# [Source data]
-------------------------
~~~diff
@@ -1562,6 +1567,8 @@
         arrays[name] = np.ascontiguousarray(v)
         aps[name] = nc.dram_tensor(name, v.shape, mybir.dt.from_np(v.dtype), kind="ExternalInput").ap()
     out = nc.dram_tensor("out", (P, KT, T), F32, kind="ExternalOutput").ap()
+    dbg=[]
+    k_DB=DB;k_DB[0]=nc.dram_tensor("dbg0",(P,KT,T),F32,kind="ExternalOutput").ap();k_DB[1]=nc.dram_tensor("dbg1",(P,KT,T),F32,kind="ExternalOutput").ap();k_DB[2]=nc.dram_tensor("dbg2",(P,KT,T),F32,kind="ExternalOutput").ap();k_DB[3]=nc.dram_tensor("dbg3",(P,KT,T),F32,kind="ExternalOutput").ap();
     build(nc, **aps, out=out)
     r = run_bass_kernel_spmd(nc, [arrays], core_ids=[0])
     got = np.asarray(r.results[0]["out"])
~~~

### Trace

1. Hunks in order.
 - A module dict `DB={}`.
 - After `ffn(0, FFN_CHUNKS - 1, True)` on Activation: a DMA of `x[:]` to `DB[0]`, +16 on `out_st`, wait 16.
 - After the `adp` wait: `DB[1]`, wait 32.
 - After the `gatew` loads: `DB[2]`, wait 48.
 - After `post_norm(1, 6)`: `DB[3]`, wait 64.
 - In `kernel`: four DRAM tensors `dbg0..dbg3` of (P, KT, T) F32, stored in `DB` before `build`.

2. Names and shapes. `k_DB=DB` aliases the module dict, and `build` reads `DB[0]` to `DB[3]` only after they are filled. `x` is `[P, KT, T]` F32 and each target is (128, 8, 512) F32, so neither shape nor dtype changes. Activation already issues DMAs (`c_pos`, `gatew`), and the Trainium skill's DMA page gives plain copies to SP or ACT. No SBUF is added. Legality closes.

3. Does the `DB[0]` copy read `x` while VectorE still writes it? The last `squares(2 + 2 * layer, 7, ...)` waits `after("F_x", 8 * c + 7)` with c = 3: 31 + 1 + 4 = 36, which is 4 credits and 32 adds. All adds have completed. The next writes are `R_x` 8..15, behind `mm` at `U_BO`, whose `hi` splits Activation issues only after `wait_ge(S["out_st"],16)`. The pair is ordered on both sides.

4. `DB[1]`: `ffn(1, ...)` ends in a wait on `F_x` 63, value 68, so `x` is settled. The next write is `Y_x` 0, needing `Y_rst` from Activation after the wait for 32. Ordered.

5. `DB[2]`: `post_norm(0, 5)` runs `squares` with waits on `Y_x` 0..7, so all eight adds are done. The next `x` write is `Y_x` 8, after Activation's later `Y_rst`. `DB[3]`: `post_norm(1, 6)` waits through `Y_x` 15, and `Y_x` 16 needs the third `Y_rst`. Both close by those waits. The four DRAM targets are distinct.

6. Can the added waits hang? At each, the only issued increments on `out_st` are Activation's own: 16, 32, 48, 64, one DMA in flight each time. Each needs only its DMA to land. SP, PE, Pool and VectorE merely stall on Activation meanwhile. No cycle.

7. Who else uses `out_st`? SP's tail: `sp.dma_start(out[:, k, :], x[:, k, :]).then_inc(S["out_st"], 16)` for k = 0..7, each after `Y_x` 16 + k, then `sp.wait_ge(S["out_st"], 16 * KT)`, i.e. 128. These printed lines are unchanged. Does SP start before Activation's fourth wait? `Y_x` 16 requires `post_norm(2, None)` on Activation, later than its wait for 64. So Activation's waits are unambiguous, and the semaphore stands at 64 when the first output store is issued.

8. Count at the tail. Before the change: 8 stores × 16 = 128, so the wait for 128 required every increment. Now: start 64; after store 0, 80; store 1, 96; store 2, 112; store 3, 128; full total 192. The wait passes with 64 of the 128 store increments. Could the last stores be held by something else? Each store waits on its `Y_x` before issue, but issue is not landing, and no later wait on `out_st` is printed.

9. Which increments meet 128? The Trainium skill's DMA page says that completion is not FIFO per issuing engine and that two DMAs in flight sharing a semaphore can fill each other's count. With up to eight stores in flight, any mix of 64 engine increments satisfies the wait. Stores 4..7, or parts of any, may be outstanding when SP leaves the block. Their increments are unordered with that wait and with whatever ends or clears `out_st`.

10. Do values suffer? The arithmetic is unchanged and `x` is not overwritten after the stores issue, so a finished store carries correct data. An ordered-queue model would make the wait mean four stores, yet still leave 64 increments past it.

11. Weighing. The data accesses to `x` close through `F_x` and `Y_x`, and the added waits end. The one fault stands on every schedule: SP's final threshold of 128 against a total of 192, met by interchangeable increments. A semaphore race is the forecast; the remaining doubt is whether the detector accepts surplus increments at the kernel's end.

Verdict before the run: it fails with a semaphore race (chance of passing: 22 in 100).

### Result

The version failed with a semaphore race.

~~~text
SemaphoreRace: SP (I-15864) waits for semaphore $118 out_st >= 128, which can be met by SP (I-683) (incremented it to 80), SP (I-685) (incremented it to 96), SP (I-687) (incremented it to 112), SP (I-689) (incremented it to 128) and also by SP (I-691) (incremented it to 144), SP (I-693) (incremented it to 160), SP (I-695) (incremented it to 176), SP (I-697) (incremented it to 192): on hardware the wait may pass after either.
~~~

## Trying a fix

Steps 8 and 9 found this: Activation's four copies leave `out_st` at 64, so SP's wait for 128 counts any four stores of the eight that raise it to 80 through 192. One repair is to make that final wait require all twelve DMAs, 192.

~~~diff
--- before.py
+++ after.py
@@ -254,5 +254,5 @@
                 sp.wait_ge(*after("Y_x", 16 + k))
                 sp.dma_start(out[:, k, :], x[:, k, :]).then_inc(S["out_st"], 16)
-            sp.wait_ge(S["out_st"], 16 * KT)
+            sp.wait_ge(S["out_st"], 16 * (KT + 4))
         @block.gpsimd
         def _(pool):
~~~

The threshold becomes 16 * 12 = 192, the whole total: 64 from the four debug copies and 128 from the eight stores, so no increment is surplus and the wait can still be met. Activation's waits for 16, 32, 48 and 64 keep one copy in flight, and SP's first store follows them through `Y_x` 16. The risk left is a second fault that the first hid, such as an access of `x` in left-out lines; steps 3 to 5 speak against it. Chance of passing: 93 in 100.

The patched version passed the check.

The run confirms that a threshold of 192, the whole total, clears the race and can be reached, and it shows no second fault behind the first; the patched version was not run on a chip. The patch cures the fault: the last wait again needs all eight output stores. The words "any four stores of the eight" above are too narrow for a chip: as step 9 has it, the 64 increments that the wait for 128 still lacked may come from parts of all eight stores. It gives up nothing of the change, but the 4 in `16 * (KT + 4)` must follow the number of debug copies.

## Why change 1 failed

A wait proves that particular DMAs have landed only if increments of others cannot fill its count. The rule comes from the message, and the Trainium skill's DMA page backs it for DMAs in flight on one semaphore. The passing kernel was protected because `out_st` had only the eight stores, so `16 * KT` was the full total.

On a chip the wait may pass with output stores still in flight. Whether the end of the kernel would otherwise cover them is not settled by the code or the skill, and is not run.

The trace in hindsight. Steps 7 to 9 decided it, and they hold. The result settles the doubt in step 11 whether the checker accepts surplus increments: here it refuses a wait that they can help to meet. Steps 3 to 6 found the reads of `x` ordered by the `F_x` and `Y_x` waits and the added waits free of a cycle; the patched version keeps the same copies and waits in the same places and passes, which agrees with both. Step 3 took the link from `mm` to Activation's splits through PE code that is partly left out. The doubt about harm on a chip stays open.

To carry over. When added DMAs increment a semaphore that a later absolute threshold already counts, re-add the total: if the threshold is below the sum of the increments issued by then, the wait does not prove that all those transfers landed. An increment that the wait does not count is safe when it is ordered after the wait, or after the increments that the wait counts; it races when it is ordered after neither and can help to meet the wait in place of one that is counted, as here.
-------------------------
# [About this exercise]
Print the listing once more, exactly as it stands above.

# [Solved problem]
~~~diff
@@ -1562,6 +1567,8 @@
         arrays[name] = np.ascontiguousarray(v)
         aps[name] = nc.dram_tensor(name, v.shape, mybir.dt.from_np(v.dtype), kind="ExternalInput").ap()
     out = nc.dram_tensor("out", (P, KT, T), F32, kind="ExternalOutput").ap()
+    dbg=[]
+    k_DB=DB;k_DB[0]=nc.dram_tensor("dbg0",(P,KT,T),F32,kind="ExternalOutput").ap();k_DB[1]=nc.dram_tensor("dbg1",(P,KT,T),F32,kind="ExternalOutput").ap();k_DB[2]=nc.dram_tensor("dbg2",(P,KT,T),F32,kind="ExternalOutput").ap();k_DB[3]=nc.dram_tensor("dbg3",(P,KT,T),F32,kind="ExternalOutput").ap();
     build(nc, **aps, out=out)
     r = run_bass_kernel_spmd(nc, [arrays], core_ids=[0])
     got = np.asarray(r.results[0]["out"])
~~~

### Trace

1. Hunks in order.
 - A module dict `DB={}`.
 - After `ffn(0, FFN_CHUNKS - 1, True)` on Activation: a DMA of `x[:]` to `DB[0]`, +16 on `out_st`, wait 16.
 - After the `adp` wait: `DB[1]`, wait 32.
 - After the `gatew` loads: `DB[2]`, wait 48.
 - After `post_norm(1, 6)`: `DB[3]`, wait 64.
 - In `kernel`: four DRAM tensors `dbg0..dbg3` of (P, KT, T) F32, stored in `DB` before `build`.

2. Names and shapes. `k_DB=DB` aliases the module dict, and `build` reads `DB[0]` to `DB[3]` only after they are filled. `x` is `[P, KT, T]` F32 and each target is (128, 8, 512) F32, so neither shape nor dtype changes. Activation already issues DMAs (`c_pos`, `gatew`), and the Trainium skill's DMA page gives plain copies to SP or ACT. No SBUF is added. Legality closes.

3. Does the `DB[0]` copy read `x` while VectorE still writes it? The last `squares(2 + 2 * layer, 7, ...)` waits `after("F_x", 8 * c + 7)` with c = 3: 31 + 1 + 4 = 36, which is 4 credits and 32 adds. All adds have completed. The next writes are `R_x` 8..15, behind `mm` at `U_BO`, whose `hi` splits Activation issues only after `wait_ge(S["out_st"],16)`. The pair is ordered on both sides.

4. `DB[1]`: `ffn(1, ...)` ends in a wait on `F_x` 63, value 68, so `x` is settled. The next write is `Y_x` 0, needing `Y_rst` from Activation after the wait for 32. Ordered.

5. `DB[2]`: `post_norm(0, 5)` runs `squares` with waits on `Y_x` 0..7, so all eight adds are done. The next `x` write is `Y_x` 8, after Activation's later `Y_rst`. `DB[3]`: `post_norm(1, 6)` waits through `Y_x` 15, and `Y_x` 16 needs the third `Y_rst`. Both close by those waits. The four DRAM targets are distinct.

6. Can the added waits hang? At each, the only issued increments on `out_st` are Activation's own: 16, 32, 48, 64, one DMA in flight each time. Each needs only its DMA to land. SP, PE, Pool and VectorE merely stall on Activation meanwhile. No cycle.

7. Who else uses `out_st`? SP's tail: `sp.dma_start(out[:, k, :], x[:, k, :]).then_inc(S["out_st"], 16)` for k = 0..7, each after `Y_x` 16 + k, then `sp.wait_ge(S["out_st"], 16 * KT)`, i.e. 128. These printed lines are unchanged. Does SP start before Activation's fourth wait? `Y_x` 16 requires `post_norm(2, None)` on Activation, later than its wait for 64. So Activation's waits are unambiguous, and the semaphore stands at 64 when the first output store is issued.

8. Count at the tail. Before the change: 8 stores × 16 = 128, so the wait for 128 required every increment. Now: start 64; after store 0, 80; store 1, 96; store 2, 112; store 3, 128; full total 192. The wait passes with 64 of the 128 store increments. Could the last stores be held by something else? Each store waits on its `Y_x` before issue, but issue is not landing, and no later wait on `out_st` is printed.

9. Which increments meet 128? The Trainium skill's DMA page says that completion is not FIFO per issuing engine and that two DMAs in flight sharing a semaphore can fill each other's count. With up to eight stores in flight, any mix of 64 engine increments satisfies the wait. Stores 4..7, or parts of any, may be outstanding when SP leaves the block. Their increments are unordered with that wait and with whatever ends or clears `out_st`.

10. Do values suffer? The arithmetic is unchanged and `x` is not overwritten after the stores issue, so a finished store carries correct data. An ordered-queue model would make the wait mean four stores, yet still leave 64 increments past it.

11. Weighing. The data accesses to `x` close through `F_x` and `Y_x`, and the added waits end. The one fault stands on every schedule: SP's final threshold of 128 against a total of 192, met by interchangeable increments. A semaphore race is the forecast; the remaining doubt is whether the detector accepts surplus increments at the kernel's end.

Verdict before the run: it fails with a semaphore race (chance of passing: 22 in 100).

### Result

The version failed with a semaphore race.

~~~text
SemaphoreRace: SP (I-15864) waits for semaphore $118 out_st >= 128, which can be met by SP (I-683) (incremented it to 80), SP (I-685) (incremented it to 96), SP (I-687) (incremented it to 112), SP (I-689) (incremented it to 128) and also by SP (I-691) (incremented it to 144), SP (I-693) (incremented it to 160), SP (I-695) (incremented it to 176), SP (I-697) (incremented it to 192): on hardware the wait may pass after either.
~~~

## Trying a fix

Steps 8 and 9 found this: Activation's four copies leave `out_st` at 64, so SP's wait for 128 counts any four stores of the eight that raise it to 80 through 192. One repair is to make that final wait require all twelve DMAs, 192.

~~~diff
--- before.py
+++ after.py
@@ -254,5 +254,5 @@
                 sp.wait_ge(*after("Y_x", 16 + k))
                 sp.dma_start(out[:, k, :], x[:, k, :]).then_inc(S["out_st"], 16)
-            sp.wait_ge(S["out_st"], 16 * KT)
+            sp.wait_ge(S["out_st"], 16 * (KT + 4))
         @block.gpsimd
         def _(pool):
~~~

The threshold becomes 16 * 12 = 192, the whole total: 64 from the four debug copies and 128 from the eight stores, so no increment is surplus and the wait can still be met. Activation's waits for 16, 32, 48 and 64 keep one copy in flight, and SP's first store follows them through `Y_x` 16. The risk left is a second fault that the first hid, such as an access of `x` in left-out lines; steps 3 to 5 speak against it. Chance of passing: 93 in 100.

The patched version passed the check.

The run confirms that a threshold of 192, the whole total, clears the race and can be reached, and it shows no second fault behind the first; the patched version was not run on a chip. The patch cures the fault: the last wait again needs all eight output stores. The words "any four stores of the eight" above are too narrow for a chip: as step 9 has it, the 64 increments that the wait for 128 still lacked may come from parts of all eight stores. It gives up nothing of the change, but the 4 in `16 * (KT + 4)` must follow the number of debug copies.

## Why change 1 failed

A wait proves that particular DMAs have landed only if increments of others cannot fill its count. The rule comes from the message, and the Trainium skill's DMA page backs it for DMAs in flight on one semaphore. The passing kernel was protected because `out_st` had only the eight stores, so `16 * KT` was the full total.

On a chip the wait may pass with output stores still in flight. Whether the end of the kernel would otherwise cover them is not settled by the code or the skill, and is not run.

The trace in hindsight. Steps 7 to 9 decided it, and they hold. The result settles the doubt in step 11 whether the checker accepts surplus increments: here it refuses a wait that they can help to meet. Steps 3 to 6 found the reads of `x` ordered by the `F_x` and `Y_x` waits and the added waits free of a cycle; the patched version keeps the same copies and waits in the same places and passes, which agrees with both. Step 3 took the link from `mm` to Activation's splits through PE code that is partly left out. The doubt about harm on a chip stays open.

To carry over. When added DMAs increment a semaphore that a later absolute threshold already counts, re-add the total: if the threshold is below the sum of the increments issued by then, the wait does not prove that all those transfers landed. An increment that the wait does not count is safe when it is ordered after the wait, or after the increments that the wait counts; it races when it is ordered after neither and can help to meet the wait in place of one that is counted, as here.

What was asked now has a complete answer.